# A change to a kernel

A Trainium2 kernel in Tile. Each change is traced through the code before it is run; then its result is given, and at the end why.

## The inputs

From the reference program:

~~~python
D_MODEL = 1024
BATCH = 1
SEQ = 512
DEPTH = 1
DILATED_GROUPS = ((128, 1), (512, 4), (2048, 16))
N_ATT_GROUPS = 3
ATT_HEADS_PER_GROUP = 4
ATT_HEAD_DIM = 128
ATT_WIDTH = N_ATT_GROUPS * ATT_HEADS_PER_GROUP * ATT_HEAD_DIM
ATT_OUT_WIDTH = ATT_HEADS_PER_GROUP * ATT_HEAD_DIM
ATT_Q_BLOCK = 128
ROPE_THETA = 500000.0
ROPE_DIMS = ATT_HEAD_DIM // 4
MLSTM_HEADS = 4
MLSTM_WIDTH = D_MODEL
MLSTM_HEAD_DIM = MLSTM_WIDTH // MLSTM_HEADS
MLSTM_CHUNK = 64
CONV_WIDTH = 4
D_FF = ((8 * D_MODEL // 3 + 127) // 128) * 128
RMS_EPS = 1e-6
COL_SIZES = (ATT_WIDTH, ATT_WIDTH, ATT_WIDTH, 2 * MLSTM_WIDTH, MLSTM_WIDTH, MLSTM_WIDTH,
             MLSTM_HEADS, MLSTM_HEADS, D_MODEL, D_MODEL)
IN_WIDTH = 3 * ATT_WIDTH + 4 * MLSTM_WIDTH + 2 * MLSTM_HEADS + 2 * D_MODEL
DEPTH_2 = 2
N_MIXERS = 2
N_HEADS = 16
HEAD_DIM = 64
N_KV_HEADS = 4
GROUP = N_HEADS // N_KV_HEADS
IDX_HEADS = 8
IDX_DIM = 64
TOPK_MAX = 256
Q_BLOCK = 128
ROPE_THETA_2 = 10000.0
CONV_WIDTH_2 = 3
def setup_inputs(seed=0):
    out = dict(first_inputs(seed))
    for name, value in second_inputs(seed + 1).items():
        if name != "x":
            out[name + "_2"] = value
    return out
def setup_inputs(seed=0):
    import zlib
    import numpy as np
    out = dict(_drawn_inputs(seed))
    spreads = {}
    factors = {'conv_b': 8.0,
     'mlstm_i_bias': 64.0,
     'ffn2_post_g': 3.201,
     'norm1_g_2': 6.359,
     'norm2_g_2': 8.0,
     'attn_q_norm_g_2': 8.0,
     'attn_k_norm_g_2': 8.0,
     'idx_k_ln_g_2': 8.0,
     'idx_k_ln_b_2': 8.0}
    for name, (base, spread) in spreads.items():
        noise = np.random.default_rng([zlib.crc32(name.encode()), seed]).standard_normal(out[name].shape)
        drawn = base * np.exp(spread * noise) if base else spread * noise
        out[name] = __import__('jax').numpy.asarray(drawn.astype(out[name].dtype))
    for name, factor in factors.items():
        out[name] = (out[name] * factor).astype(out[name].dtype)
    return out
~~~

+ + + + + + +

* Work to complete *
In the entries above, please find the line with "MLSTM_HEADS = 4" and the line with "for name, (base, spread)", then write out exactly those two lines and every line between them, and nothing more.

* Expected answer *
MLSTM_HEADS = 4
MLSTM_WIDTH = D_MODEL
MLSTM_HEAD_DIM = MLSTM_WIDTH // MLSTM_HEADS
MLSTM_CHUNK = 64
CONV_WIDTH = 4
D_FF = ((8 * D_MODEL // 3 + 127) // 128) * 128
RMS_EPS = 1e-6
COL_SIZES = (ATT_WIDTH, ATT_WIDTH, ATT_WIDTH, 2 * MLSTM_WIDTH, MLSTM_WIDTH, MLSTM_WIDTH,
             MLSTM_HEADS, MLSTM_HEADS, D_MODEL, D_MODEL)
IN_WIDTH = 3 * ATT_WIDTH + 4 * MLSTM_WIDTH + 2 * MLSTM_HEADS + 2 * D_MODEL
DEPTH_2 = 2
N_MIXERS = 2
N_HEADS = 16
HEAD_DIM = 64
N_KV_HEADS = 4
GROUP = N_HEADS // N_KV_HEADS
IDX_HEADS = 8
IDX_DIM = 64
TOPK_MAX = 256
Q_BLOCK = 128
ROPE_THETA_2 = 10000.0
CONV_WIDTH_2 = 3
def setup_inputs(seed=0):
    out = dict(first_inputs(seed))
    for name, value in second_inputs(seed + 1).items():
        if name != "x":
            out[name + "_2"] = value
    return out
def setup_inputs(seed=0):
    import zlib
    import numpy as np
    out = dict(_drawn_inputs(seed))
    spreads = {}
    factors = {'conv_b': 8.0,
     'mlstm_i_bias': 64.0,
     'ffn2_post_g': 3.201,
     'norm1_g_2': 6.359,
     'norm2_g_2': 8.0,
     'attn_q_norm_g_2': 8.0,
     'attn_k_norm_g_2': 8.0,
     'idx_k_ln_g_2': 8.0,
     'idx_k_ln_b_2': 8.0}
    for name, (base, spread) in spreads.items():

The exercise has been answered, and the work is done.